### Data for this task
BEGIN
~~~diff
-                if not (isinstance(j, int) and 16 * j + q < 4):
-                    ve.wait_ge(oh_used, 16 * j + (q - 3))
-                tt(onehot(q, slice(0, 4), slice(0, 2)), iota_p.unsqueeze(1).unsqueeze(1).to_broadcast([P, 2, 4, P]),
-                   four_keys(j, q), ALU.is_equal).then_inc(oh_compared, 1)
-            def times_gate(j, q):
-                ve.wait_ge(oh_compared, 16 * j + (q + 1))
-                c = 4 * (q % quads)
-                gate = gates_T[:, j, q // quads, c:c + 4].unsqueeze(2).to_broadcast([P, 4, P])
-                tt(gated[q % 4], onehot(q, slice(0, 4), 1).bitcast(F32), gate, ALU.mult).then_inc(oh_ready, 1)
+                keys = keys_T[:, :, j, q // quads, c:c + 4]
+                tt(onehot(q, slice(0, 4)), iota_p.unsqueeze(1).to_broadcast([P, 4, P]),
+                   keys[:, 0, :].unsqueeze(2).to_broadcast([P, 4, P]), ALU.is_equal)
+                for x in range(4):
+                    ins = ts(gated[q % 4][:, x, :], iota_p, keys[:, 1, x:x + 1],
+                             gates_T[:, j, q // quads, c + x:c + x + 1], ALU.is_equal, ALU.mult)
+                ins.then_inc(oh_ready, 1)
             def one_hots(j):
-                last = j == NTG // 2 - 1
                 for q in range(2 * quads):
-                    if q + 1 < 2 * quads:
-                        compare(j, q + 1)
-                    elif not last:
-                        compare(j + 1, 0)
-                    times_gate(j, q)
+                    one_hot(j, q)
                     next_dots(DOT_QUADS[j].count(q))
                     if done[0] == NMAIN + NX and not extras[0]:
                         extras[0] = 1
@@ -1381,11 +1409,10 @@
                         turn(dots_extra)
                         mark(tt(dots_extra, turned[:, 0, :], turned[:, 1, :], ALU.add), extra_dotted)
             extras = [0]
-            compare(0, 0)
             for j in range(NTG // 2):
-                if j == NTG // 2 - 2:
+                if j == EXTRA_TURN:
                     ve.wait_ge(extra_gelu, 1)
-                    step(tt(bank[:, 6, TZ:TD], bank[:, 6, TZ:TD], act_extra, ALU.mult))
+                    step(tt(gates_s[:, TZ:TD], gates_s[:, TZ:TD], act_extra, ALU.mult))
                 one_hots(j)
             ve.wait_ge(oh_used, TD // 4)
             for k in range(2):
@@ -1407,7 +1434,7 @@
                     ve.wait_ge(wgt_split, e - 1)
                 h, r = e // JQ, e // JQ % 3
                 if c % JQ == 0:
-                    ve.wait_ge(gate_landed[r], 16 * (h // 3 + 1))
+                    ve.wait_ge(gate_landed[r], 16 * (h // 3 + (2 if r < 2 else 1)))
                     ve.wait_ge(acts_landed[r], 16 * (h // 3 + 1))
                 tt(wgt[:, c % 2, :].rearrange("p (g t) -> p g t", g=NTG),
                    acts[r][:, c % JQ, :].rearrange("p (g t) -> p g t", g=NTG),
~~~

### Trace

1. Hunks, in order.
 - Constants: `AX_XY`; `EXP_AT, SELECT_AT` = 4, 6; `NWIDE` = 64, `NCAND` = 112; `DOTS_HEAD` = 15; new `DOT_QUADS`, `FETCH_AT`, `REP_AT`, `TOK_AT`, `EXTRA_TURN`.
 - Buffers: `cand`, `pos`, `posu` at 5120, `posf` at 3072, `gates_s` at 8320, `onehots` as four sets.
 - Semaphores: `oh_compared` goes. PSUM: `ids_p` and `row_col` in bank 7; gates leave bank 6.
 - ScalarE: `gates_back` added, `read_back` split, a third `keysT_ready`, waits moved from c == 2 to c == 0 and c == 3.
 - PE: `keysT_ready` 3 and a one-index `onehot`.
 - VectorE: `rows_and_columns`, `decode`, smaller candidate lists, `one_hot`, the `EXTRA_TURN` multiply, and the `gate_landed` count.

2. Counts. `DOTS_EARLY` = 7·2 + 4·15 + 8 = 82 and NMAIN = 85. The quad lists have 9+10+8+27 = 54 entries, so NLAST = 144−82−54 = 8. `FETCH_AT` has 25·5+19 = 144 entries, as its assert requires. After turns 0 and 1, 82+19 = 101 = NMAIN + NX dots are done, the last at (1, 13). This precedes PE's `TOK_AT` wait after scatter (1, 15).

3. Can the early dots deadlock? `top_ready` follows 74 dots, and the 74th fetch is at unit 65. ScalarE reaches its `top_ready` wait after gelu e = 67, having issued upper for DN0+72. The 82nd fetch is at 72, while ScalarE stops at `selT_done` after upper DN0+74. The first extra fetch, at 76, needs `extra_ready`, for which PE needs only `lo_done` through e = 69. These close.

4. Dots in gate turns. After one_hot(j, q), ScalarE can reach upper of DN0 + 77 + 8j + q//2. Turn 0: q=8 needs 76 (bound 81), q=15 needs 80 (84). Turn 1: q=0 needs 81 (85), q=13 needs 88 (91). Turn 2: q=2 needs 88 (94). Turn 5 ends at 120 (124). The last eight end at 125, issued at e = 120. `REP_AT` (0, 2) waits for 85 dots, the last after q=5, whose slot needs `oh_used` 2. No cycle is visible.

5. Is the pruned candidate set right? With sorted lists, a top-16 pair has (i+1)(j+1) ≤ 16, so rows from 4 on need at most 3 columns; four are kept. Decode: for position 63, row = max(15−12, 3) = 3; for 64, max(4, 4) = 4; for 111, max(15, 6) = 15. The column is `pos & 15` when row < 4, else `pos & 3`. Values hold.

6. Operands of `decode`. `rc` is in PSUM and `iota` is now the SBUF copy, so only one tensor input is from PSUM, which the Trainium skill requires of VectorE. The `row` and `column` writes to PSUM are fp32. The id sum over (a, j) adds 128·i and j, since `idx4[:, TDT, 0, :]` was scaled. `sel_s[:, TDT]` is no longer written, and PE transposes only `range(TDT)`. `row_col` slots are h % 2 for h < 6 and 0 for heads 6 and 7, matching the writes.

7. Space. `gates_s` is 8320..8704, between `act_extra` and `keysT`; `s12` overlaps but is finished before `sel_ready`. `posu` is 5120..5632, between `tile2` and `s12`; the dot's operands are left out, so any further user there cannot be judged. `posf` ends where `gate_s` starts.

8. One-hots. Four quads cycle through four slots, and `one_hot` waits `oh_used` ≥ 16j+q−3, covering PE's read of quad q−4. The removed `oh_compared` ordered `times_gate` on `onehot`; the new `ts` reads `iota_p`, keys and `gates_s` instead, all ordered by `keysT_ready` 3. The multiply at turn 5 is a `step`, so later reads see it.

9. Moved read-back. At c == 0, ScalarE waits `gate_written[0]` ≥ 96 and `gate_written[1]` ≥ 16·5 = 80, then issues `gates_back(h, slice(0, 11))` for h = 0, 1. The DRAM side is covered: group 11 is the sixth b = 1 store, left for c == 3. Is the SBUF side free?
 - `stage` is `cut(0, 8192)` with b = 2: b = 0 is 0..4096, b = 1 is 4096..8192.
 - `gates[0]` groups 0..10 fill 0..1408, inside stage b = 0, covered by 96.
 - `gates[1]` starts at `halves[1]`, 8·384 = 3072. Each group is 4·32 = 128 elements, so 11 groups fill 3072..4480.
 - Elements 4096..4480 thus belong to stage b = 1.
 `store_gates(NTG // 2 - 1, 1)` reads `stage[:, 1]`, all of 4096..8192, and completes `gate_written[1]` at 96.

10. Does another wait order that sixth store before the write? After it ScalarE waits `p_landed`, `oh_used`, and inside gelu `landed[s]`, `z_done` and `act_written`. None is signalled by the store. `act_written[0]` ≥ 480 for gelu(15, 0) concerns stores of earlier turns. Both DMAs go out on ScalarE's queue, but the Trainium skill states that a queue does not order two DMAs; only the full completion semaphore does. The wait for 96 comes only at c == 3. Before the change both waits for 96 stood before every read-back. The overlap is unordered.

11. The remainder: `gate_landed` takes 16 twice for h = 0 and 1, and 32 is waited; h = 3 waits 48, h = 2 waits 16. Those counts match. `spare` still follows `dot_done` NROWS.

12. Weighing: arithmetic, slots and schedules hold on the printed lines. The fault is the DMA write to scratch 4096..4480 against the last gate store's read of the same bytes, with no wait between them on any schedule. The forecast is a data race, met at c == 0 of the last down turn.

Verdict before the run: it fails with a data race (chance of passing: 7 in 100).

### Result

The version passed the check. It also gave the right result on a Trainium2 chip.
END
### Problem description
Looking at the records above, say how many lines contain the string "covered". Give the number and no other words.

### Reply
2